Instructions to follow:
For this exercise, please find the lines in the entries that include the word "QSCALE" and copy them.

Saved entries
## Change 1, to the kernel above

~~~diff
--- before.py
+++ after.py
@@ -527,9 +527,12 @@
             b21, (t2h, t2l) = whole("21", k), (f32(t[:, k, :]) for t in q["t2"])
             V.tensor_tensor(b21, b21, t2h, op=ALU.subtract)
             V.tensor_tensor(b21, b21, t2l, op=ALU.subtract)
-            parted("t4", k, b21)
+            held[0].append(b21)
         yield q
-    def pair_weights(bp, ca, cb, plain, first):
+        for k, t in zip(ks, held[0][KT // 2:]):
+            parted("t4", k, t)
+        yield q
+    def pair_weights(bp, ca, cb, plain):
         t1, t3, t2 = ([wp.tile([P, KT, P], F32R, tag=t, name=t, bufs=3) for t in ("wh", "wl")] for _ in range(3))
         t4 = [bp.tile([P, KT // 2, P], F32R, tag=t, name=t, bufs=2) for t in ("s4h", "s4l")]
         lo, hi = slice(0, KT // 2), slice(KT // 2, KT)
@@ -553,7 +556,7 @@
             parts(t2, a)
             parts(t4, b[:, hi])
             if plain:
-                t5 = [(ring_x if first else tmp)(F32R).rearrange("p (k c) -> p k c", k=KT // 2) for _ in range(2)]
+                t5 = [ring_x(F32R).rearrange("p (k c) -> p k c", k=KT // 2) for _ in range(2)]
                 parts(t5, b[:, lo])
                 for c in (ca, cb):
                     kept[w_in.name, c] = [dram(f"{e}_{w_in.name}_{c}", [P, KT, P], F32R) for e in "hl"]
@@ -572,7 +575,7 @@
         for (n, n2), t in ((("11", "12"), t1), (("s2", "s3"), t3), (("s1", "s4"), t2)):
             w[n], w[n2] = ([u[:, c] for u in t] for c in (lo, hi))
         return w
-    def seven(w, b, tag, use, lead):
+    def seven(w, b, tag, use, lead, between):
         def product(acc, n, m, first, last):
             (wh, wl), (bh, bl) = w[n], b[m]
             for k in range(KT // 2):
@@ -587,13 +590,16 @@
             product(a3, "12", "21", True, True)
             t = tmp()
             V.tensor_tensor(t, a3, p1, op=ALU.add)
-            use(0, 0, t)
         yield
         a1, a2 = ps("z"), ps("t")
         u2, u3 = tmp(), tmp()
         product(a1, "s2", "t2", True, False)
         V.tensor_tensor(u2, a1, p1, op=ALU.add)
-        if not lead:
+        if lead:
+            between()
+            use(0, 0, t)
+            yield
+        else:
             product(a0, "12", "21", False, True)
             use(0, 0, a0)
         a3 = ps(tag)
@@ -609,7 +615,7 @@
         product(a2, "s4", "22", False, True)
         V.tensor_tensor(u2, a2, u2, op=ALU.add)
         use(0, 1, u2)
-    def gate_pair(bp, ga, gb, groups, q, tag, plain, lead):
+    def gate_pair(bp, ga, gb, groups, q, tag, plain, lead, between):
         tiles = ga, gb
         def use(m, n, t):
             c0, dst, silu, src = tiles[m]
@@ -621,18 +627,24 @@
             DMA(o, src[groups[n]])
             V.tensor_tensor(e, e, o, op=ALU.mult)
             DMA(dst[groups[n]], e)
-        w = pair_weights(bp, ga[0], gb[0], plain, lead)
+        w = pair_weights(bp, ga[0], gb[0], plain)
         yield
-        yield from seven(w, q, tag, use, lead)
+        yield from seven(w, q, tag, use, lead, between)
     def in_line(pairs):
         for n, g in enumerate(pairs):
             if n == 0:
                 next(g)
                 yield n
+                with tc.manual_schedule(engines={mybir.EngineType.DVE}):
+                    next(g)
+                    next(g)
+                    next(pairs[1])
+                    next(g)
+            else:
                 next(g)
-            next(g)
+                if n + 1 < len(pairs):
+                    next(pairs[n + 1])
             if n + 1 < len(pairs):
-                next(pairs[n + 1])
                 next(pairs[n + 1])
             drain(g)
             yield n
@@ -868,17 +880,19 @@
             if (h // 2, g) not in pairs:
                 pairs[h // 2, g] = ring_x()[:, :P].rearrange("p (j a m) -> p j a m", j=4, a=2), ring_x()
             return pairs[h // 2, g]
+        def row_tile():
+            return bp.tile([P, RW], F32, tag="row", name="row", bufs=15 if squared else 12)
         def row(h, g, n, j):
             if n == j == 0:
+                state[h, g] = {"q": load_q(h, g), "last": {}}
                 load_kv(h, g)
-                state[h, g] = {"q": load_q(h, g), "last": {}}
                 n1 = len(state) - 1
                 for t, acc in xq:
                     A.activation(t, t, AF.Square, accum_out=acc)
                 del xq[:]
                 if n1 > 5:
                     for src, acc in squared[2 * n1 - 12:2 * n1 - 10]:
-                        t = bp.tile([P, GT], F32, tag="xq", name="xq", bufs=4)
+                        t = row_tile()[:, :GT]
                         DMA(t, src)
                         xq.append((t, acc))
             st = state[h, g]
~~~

* * *

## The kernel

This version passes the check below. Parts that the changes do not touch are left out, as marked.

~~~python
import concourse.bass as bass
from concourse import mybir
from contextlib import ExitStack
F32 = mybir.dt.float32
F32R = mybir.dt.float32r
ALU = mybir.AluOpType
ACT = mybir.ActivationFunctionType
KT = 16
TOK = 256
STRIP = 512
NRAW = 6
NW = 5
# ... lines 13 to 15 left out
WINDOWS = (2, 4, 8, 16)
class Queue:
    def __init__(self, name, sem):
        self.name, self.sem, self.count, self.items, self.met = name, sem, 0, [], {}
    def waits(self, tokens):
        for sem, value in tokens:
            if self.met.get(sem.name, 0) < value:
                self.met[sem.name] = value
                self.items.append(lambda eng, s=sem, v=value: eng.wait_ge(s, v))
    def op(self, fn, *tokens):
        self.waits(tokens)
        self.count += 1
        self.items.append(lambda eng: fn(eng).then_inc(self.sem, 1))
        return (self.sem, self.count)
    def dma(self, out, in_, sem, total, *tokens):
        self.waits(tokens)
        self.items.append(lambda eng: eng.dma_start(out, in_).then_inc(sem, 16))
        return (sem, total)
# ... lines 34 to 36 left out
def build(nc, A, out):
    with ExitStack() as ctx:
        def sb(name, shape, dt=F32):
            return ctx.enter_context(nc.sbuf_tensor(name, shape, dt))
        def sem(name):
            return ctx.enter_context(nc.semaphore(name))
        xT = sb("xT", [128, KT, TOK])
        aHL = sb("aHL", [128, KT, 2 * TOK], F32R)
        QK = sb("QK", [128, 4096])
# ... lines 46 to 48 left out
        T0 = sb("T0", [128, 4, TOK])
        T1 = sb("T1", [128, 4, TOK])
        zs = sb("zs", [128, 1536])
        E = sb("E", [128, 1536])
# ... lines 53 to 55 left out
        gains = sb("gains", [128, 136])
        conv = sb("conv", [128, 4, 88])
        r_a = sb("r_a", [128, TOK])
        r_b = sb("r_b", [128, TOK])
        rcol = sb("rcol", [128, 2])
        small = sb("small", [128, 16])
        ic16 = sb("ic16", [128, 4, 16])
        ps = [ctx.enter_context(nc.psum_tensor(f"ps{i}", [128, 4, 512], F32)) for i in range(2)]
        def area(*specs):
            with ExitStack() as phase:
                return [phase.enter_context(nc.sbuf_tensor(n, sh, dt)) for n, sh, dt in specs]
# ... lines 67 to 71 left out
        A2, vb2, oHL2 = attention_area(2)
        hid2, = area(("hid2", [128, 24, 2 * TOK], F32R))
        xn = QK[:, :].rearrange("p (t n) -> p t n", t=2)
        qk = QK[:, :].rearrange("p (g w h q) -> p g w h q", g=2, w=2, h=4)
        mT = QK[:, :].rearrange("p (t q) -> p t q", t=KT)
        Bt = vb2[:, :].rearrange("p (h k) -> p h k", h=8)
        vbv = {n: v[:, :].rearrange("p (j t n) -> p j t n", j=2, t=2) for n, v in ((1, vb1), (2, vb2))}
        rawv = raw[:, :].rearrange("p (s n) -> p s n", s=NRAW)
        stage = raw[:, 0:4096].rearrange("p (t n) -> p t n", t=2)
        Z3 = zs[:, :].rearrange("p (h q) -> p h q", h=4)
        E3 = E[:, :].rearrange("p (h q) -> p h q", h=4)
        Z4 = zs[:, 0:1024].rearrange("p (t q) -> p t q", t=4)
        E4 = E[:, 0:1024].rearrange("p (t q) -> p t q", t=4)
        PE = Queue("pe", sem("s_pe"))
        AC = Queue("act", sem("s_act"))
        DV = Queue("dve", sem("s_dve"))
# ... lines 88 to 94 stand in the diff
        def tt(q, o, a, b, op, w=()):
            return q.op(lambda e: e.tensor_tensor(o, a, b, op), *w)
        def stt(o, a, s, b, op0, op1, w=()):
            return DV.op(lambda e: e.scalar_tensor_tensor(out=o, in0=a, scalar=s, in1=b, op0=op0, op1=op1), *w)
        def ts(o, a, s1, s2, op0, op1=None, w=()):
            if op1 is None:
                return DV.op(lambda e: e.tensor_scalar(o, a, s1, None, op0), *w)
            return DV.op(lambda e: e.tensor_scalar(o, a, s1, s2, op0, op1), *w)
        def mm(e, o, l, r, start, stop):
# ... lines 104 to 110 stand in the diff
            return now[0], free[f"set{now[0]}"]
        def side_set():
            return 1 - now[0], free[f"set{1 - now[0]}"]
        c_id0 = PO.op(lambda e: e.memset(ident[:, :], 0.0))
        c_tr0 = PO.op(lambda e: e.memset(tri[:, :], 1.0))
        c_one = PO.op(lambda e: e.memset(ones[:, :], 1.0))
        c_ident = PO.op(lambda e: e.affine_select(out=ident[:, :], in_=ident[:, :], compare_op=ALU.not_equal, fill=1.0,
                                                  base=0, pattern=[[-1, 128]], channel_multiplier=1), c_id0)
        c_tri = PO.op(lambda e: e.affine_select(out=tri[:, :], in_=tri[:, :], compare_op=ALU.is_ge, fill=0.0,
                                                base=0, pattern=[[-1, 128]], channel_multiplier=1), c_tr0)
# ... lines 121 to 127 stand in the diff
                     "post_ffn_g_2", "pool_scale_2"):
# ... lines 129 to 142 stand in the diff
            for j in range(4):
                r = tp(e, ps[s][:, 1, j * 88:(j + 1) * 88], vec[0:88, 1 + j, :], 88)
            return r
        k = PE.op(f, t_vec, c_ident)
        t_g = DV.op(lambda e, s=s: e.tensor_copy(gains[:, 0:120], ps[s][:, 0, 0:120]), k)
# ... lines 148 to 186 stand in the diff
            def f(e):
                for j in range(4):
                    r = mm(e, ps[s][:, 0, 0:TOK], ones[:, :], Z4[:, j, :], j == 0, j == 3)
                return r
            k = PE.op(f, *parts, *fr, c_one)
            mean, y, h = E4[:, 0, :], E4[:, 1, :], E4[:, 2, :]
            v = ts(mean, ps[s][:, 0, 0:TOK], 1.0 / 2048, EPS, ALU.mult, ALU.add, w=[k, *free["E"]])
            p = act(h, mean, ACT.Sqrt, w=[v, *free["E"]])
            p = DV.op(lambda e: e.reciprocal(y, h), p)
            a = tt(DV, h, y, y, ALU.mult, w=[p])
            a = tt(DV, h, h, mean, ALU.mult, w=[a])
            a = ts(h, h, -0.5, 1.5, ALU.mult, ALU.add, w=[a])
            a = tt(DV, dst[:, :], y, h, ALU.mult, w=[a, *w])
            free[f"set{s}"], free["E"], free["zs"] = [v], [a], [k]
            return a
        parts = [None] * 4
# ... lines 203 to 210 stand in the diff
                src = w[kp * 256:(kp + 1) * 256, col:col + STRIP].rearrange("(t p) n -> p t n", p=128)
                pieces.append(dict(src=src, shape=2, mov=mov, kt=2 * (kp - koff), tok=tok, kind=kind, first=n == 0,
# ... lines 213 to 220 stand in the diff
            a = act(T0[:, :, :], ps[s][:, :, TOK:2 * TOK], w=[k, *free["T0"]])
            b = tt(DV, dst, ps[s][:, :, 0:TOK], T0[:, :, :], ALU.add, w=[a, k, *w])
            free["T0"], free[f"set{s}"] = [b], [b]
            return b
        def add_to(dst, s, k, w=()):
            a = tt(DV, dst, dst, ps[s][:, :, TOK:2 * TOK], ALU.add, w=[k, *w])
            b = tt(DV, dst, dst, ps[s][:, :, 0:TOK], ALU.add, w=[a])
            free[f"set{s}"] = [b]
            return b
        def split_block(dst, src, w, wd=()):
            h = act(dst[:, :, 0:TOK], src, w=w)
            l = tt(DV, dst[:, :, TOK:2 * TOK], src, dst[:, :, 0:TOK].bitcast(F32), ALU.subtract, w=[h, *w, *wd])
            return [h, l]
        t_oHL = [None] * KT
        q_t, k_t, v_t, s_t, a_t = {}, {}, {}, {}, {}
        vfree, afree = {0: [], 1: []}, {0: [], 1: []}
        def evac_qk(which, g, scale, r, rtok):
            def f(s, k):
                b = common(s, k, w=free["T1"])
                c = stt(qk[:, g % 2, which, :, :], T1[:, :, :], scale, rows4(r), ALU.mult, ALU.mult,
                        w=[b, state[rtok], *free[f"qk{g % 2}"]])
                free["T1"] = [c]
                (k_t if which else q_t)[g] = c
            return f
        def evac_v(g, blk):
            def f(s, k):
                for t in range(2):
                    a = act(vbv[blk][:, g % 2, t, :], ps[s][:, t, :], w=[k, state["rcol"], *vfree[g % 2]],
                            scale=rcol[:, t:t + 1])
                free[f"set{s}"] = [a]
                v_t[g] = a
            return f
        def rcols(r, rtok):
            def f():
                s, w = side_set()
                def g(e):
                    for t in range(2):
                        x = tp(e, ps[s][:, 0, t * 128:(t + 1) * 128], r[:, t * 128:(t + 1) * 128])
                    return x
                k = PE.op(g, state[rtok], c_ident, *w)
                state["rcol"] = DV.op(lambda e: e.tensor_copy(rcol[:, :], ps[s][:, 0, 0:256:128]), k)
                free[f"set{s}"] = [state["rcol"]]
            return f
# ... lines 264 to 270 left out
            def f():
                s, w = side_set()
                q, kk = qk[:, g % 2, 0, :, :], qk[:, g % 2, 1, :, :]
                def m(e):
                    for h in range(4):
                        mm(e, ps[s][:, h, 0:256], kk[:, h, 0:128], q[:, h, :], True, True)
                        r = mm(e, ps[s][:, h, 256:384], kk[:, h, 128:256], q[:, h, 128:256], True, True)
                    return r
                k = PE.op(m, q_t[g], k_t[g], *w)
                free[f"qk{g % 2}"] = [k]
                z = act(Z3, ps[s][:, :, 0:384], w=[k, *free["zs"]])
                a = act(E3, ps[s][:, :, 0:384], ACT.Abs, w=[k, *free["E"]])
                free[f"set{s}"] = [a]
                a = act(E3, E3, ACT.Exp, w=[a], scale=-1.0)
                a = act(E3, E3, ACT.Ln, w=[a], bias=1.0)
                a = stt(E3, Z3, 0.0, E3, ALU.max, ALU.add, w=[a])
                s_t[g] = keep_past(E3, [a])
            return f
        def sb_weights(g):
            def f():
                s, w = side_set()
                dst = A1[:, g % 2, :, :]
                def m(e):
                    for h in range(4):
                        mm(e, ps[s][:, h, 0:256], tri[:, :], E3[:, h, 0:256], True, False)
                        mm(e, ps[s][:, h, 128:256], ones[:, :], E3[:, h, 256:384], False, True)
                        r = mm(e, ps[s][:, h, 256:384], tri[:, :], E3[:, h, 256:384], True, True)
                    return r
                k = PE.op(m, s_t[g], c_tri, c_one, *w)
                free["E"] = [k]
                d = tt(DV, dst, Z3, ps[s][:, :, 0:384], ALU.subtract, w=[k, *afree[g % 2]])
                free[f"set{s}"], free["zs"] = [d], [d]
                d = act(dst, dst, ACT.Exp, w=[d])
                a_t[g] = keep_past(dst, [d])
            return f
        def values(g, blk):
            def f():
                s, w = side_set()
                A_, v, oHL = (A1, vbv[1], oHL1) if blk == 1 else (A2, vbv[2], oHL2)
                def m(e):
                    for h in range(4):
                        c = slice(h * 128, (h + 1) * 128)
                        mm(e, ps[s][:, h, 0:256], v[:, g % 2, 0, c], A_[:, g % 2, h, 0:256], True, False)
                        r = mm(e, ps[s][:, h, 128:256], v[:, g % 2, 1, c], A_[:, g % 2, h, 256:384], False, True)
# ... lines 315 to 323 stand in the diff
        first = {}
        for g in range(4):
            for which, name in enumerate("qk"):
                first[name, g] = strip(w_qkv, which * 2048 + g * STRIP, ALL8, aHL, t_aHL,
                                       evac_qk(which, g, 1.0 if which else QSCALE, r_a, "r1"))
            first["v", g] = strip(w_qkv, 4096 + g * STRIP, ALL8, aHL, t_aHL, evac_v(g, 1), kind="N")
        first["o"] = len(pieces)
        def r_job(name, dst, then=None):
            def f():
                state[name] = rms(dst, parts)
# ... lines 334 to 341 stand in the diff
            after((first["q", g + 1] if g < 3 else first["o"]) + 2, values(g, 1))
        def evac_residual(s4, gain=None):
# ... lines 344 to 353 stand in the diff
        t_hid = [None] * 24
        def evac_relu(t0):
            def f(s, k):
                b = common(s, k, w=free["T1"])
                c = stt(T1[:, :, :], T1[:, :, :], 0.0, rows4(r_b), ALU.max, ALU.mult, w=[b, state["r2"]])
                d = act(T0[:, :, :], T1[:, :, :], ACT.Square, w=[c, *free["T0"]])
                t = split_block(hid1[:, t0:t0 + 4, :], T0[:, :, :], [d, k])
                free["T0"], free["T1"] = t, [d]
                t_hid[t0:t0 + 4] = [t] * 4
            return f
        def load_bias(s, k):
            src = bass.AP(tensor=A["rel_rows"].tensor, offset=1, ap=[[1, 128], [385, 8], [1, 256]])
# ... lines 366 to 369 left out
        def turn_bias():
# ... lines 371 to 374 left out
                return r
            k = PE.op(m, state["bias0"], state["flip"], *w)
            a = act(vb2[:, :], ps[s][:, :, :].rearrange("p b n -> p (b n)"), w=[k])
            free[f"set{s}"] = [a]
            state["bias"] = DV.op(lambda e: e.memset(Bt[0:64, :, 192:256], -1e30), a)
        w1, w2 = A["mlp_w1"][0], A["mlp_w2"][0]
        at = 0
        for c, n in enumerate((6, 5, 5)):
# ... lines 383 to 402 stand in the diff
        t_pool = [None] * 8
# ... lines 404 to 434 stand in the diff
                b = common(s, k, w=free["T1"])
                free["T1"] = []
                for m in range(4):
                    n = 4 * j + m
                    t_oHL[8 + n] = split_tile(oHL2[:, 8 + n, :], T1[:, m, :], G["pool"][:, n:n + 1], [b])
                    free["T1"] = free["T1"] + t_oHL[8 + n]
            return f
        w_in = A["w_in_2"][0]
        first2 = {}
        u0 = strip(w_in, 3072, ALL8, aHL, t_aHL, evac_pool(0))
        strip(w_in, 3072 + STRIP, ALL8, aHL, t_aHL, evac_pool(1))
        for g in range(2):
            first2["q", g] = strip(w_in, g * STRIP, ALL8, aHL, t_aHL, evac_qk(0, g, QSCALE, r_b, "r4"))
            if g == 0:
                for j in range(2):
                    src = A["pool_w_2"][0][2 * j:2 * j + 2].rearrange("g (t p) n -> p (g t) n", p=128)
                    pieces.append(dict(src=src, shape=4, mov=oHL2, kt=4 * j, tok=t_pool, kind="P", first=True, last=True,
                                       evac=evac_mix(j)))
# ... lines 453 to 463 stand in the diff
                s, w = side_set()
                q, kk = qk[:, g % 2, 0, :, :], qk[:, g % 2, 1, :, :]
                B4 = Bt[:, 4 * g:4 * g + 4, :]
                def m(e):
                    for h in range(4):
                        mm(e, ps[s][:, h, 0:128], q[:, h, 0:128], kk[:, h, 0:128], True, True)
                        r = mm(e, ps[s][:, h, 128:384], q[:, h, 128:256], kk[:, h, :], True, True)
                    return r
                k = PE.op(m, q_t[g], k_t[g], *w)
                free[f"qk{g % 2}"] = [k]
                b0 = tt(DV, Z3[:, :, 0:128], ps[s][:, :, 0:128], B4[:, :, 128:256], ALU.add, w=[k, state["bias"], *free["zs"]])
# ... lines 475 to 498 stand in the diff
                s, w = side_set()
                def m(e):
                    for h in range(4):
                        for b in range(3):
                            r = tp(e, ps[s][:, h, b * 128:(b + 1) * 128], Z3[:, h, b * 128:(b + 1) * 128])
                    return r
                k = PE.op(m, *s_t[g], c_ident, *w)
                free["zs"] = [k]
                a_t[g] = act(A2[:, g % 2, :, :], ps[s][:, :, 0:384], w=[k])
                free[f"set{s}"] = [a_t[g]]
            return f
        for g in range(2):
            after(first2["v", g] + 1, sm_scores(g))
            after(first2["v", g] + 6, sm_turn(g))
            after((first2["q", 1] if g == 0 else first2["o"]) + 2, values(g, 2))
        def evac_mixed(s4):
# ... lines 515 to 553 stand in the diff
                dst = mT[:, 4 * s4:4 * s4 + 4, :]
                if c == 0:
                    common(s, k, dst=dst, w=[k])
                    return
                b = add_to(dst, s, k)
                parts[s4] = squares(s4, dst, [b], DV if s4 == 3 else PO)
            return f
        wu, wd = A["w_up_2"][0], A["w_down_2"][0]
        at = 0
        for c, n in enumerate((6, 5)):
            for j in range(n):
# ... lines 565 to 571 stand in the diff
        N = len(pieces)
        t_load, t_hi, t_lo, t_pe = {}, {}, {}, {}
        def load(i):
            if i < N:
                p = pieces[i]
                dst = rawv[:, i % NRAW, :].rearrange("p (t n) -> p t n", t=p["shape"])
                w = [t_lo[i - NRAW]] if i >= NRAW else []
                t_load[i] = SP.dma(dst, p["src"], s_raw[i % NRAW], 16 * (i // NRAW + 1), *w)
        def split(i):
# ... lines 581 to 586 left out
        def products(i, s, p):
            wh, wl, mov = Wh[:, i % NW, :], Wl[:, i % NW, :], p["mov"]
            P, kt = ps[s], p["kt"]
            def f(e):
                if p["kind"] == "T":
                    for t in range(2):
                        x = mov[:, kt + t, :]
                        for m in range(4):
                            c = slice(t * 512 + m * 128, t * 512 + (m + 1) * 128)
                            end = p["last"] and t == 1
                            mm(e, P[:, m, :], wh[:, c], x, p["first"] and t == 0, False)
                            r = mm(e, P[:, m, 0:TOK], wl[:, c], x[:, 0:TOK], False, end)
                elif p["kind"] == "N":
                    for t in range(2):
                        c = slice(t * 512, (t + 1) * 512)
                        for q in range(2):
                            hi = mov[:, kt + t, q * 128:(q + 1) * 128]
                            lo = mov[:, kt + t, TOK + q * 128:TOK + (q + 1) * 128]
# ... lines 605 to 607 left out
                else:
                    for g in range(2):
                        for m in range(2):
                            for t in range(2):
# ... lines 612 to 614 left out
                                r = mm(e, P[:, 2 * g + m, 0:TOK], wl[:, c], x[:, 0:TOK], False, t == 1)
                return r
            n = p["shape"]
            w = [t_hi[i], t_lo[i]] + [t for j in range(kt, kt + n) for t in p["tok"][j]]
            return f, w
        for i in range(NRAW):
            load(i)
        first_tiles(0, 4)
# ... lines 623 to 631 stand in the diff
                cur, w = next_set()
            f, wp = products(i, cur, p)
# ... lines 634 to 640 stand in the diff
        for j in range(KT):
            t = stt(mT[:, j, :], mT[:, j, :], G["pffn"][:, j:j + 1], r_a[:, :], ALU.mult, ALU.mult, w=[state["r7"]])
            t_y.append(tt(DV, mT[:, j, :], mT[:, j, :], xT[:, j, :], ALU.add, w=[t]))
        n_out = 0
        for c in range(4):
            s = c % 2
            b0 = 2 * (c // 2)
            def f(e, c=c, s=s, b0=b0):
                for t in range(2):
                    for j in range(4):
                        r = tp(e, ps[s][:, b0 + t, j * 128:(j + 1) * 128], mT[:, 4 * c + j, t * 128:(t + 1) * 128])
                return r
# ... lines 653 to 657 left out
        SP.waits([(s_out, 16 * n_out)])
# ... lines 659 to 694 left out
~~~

...

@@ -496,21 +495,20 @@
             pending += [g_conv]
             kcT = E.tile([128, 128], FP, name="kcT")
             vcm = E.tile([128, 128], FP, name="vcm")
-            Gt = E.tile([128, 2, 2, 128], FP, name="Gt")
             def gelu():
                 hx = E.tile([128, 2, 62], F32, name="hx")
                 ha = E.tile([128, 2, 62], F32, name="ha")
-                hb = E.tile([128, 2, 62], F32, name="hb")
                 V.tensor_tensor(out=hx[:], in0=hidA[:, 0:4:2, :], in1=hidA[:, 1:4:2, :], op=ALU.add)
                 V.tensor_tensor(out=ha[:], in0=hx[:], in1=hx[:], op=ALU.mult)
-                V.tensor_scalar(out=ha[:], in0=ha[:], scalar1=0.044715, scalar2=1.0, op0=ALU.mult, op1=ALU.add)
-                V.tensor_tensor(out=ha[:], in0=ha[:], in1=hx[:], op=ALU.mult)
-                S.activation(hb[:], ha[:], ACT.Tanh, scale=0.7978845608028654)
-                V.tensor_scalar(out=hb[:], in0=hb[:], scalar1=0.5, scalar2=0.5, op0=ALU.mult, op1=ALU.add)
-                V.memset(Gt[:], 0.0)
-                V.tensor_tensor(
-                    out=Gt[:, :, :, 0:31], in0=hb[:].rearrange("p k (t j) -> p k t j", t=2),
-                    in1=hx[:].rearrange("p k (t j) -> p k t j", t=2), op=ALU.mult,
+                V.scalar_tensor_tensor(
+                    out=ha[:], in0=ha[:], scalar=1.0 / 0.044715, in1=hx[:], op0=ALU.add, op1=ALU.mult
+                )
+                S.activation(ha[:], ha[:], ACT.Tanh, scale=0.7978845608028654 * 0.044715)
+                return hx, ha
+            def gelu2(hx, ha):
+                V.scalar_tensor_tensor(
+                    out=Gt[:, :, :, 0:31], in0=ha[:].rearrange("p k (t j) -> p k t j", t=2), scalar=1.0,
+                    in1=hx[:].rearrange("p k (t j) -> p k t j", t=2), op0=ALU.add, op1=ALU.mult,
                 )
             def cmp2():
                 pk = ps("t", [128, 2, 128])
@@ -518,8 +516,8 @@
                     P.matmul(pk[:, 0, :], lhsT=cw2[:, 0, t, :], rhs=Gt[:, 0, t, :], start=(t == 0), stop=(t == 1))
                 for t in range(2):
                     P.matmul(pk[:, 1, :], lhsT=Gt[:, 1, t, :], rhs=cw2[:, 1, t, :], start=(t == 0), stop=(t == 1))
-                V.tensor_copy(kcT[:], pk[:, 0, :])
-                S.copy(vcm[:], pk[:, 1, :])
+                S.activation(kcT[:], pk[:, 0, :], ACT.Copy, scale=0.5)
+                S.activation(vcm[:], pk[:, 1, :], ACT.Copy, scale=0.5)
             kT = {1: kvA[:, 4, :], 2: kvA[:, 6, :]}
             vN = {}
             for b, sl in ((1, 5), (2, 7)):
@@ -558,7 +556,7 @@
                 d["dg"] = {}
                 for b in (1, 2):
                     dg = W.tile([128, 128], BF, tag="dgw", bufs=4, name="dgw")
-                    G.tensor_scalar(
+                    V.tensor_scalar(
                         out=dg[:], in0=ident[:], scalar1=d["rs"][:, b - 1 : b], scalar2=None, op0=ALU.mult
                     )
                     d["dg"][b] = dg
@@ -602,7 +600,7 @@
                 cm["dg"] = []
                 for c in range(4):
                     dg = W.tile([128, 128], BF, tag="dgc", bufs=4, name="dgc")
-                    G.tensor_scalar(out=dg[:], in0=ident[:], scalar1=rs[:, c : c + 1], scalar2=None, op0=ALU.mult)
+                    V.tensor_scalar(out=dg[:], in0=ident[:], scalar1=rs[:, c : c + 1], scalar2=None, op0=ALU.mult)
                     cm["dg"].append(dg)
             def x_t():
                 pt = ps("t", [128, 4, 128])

Task response:
                                       evac_qk(which, g, 1.0 if which else QSCALE, r_a, "r1"))
            first2["q", g] = strip(w_in, g * STRIP, ALL8, aHL, t_aHL, evac_qk(0, g, QSCALE, r_b, "r4"))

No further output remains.